Action item =
Repeat only the stretch of lines below that runs from the line with "-353,10 +353,9 @@" through the line with "KV, Q = 2 * HA * HD, HA * HD", unaltered.

----- Dataset excerpts

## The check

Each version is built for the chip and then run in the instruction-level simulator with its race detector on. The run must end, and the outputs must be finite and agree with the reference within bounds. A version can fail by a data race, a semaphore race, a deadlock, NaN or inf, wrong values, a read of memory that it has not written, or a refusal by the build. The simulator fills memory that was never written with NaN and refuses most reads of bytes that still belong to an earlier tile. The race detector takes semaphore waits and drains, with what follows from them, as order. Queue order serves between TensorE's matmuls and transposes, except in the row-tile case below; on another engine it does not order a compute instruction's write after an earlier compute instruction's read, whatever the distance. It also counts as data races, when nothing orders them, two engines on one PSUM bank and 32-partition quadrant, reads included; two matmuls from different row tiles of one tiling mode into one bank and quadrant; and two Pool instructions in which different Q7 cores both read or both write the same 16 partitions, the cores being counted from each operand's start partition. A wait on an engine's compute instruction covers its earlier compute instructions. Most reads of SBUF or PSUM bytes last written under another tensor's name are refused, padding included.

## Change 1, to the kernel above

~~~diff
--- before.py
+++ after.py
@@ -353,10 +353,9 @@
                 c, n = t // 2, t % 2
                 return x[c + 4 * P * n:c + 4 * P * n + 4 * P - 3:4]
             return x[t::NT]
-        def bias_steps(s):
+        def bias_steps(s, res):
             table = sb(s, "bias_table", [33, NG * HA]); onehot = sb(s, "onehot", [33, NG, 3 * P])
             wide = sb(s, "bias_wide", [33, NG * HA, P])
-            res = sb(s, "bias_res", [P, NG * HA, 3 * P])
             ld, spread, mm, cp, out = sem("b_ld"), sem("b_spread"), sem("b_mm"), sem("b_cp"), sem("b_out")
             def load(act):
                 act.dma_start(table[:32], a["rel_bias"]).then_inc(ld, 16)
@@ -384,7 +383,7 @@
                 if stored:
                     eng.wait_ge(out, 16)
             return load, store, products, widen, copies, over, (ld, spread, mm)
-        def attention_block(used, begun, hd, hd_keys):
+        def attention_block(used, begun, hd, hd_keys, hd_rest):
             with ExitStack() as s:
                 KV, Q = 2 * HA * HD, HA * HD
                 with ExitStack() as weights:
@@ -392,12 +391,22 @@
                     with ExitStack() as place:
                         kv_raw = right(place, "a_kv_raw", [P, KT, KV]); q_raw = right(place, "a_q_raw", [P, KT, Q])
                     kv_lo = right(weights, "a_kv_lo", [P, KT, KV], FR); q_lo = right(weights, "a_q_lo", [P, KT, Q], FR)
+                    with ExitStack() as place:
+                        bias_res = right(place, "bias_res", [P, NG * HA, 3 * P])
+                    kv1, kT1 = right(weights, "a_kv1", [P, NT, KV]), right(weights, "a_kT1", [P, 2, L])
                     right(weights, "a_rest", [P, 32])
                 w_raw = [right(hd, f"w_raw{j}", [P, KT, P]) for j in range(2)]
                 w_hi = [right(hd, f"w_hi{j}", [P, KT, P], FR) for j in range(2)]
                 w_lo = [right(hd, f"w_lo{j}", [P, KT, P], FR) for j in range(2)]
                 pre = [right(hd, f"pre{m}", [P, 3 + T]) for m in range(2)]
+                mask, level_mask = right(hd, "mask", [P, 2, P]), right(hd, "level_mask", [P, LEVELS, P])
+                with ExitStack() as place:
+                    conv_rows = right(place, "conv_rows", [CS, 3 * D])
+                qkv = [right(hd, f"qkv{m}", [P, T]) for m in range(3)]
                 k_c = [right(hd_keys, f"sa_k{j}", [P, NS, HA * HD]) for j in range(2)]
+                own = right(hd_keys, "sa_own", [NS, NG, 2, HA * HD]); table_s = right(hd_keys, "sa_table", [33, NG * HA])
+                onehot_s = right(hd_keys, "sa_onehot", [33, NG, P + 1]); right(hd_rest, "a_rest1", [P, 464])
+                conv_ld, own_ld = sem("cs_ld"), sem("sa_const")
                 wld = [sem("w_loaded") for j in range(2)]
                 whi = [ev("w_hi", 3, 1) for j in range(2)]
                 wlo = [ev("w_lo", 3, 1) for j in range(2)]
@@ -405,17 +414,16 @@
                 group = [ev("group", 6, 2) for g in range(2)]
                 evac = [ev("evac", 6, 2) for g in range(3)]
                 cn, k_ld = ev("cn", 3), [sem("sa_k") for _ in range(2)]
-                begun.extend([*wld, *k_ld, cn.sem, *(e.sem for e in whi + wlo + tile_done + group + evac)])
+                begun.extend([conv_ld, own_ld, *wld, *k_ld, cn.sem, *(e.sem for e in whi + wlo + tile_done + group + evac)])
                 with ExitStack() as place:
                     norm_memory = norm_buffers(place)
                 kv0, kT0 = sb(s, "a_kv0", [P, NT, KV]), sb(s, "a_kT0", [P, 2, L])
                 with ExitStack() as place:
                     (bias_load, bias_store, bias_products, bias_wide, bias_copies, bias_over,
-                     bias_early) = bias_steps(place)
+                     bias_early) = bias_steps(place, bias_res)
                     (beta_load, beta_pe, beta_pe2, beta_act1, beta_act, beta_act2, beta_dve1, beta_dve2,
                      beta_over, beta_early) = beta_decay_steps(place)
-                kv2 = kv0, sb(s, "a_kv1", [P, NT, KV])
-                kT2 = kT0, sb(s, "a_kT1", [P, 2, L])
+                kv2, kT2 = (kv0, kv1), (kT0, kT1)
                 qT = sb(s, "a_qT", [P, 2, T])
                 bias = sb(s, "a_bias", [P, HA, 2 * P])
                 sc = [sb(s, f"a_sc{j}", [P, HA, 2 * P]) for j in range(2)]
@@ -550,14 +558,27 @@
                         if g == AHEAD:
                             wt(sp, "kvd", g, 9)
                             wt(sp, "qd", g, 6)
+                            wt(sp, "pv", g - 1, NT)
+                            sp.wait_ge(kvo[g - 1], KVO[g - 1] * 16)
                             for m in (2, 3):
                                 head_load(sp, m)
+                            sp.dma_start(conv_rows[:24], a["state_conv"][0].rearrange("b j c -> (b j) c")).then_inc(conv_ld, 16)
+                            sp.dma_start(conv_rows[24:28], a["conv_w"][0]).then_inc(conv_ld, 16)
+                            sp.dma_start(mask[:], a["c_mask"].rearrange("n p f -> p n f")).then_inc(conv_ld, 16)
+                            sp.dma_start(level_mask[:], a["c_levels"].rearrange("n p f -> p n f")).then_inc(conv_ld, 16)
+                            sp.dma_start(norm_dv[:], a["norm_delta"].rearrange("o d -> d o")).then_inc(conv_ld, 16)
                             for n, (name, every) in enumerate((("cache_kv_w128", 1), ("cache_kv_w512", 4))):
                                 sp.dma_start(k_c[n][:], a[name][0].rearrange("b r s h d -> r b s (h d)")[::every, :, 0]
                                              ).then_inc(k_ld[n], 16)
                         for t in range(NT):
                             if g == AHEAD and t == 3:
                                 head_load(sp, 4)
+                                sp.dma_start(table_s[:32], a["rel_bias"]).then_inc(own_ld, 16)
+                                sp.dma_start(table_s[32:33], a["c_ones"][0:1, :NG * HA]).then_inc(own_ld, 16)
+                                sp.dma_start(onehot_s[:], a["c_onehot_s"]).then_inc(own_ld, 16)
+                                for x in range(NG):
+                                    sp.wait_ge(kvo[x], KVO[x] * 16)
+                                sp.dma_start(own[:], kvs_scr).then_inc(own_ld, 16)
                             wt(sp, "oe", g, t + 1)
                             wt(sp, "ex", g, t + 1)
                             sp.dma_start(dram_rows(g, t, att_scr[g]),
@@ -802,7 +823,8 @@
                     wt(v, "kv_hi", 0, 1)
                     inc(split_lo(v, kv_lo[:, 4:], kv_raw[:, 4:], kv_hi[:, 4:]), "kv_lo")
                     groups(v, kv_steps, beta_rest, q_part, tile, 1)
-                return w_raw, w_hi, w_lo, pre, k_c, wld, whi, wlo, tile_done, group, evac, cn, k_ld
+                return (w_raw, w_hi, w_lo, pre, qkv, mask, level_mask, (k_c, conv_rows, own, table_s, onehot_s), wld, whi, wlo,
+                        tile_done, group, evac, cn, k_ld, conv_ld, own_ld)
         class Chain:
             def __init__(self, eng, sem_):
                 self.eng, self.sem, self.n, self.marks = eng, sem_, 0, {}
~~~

----------

The completed task =
@@ -353,10 +353,9 @@
                 c, n = t // 2, t % 2
                 return x[c + 4 * P * n:c + 4 * P * n + 4 * P - 3:4]
             return x[t::NT]
-        def bias_steps(s):
+        def bias_steps(s, res):
             table = sb(s, "bias_table", [33, NG * HA]); onehot = sb(s, "onehot", [33, NG, 3 * P])
             wide = sb(s, "bias_wide", [33, NG * HA, P])
-            res = sb(s, "bias_res", [P, NG * HA, 3 * P])
             ld, spread, mm, cp, out = sem("b_ld"), sem("b_spread"), sem("b_mm"), sem("b_cp"), sem("b_out")
             def load(act):
                 act.dma_start(table[:32], a["rel_bias"]).then_inc(ld, 16)
@@ -384,7 +383,7 @@
                 if stored:
                     eng.wait_ge(out, 16)
             return load, store, products, widen, copies, over, (ld, spread, mm)
-        def attention_block(used, begun, hd, hd_keys):
+        def attention_block(used, begun, hd, hd_keys, hd_rest):
             with ExitStack() as s:
                 KV, Q = 2 * HA * HD, HA * HD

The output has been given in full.